▶ _DATA EXTRACT_:
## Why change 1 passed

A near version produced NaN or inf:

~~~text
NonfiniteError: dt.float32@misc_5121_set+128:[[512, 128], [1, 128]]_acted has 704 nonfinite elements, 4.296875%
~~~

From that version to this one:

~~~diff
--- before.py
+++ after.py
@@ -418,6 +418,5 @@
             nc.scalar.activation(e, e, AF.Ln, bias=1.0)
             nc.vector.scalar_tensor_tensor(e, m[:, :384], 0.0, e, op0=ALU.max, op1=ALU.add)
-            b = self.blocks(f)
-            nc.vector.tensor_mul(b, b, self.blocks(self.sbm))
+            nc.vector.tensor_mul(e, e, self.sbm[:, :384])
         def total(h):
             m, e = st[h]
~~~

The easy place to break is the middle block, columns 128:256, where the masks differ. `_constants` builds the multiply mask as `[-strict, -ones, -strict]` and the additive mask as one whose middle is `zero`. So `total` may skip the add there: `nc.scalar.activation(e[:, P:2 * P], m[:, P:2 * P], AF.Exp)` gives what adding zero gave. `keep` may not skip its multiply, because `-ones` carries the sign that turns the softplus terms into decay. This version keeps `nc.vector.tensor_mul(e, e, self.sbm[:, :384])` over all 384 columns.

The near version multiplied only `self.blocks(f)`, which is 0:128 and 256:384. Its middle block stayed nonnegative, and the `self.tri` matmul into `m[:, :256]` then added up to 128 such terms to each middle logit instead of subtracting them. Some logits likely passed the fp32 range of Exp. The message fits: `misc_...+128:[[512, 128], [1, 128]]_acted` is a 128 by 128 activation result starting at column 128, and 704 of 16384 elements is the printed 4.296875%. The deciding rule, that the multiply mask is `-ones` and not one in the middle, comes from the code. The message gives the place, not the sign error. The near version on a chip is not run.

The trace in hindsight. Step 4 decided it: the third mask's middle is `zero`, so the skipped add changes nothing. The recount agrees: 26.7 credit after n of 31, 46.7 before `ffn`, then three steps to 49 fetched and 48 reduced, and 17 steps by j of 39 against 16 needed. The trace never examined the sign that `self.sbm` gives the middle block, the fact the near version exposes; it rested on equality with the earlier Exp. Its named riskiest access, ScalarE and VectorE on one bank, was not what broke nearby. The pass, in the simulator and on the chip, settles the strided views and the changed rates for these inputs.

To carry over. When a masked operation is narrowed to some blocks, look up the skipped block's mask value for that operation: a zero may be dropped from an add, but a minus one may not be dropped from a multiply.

▶ _TO DO_:
A verbatim transcription is needed of the lines above, starting at the line with "m, e = st[h]" and ending at the line with "The easy place", both included, and of nothing else.

▶ _RESPONSE AREA_:
             m, e = st[h]
~~~

The easy place to break is the middle block, columns 128:256, where the masks differ. `_constants` builds the multiply mask as `[-strict, -ones, -strict]` and the additive mask as one whose middle is `zero`. So `total` may skip the add there: `nc.scalar.activation(e[:, P:2 * P], m[:, P:2 * P], AF.Exp)` gives what adding zero gave. `keep` may not skip its multiply, because `-ones` carries the sign that turns the softplus terms into decay. This version keeps `nc.vector.tensor_mul(e, e, self.sbm[:, :384])` over all 384 columns.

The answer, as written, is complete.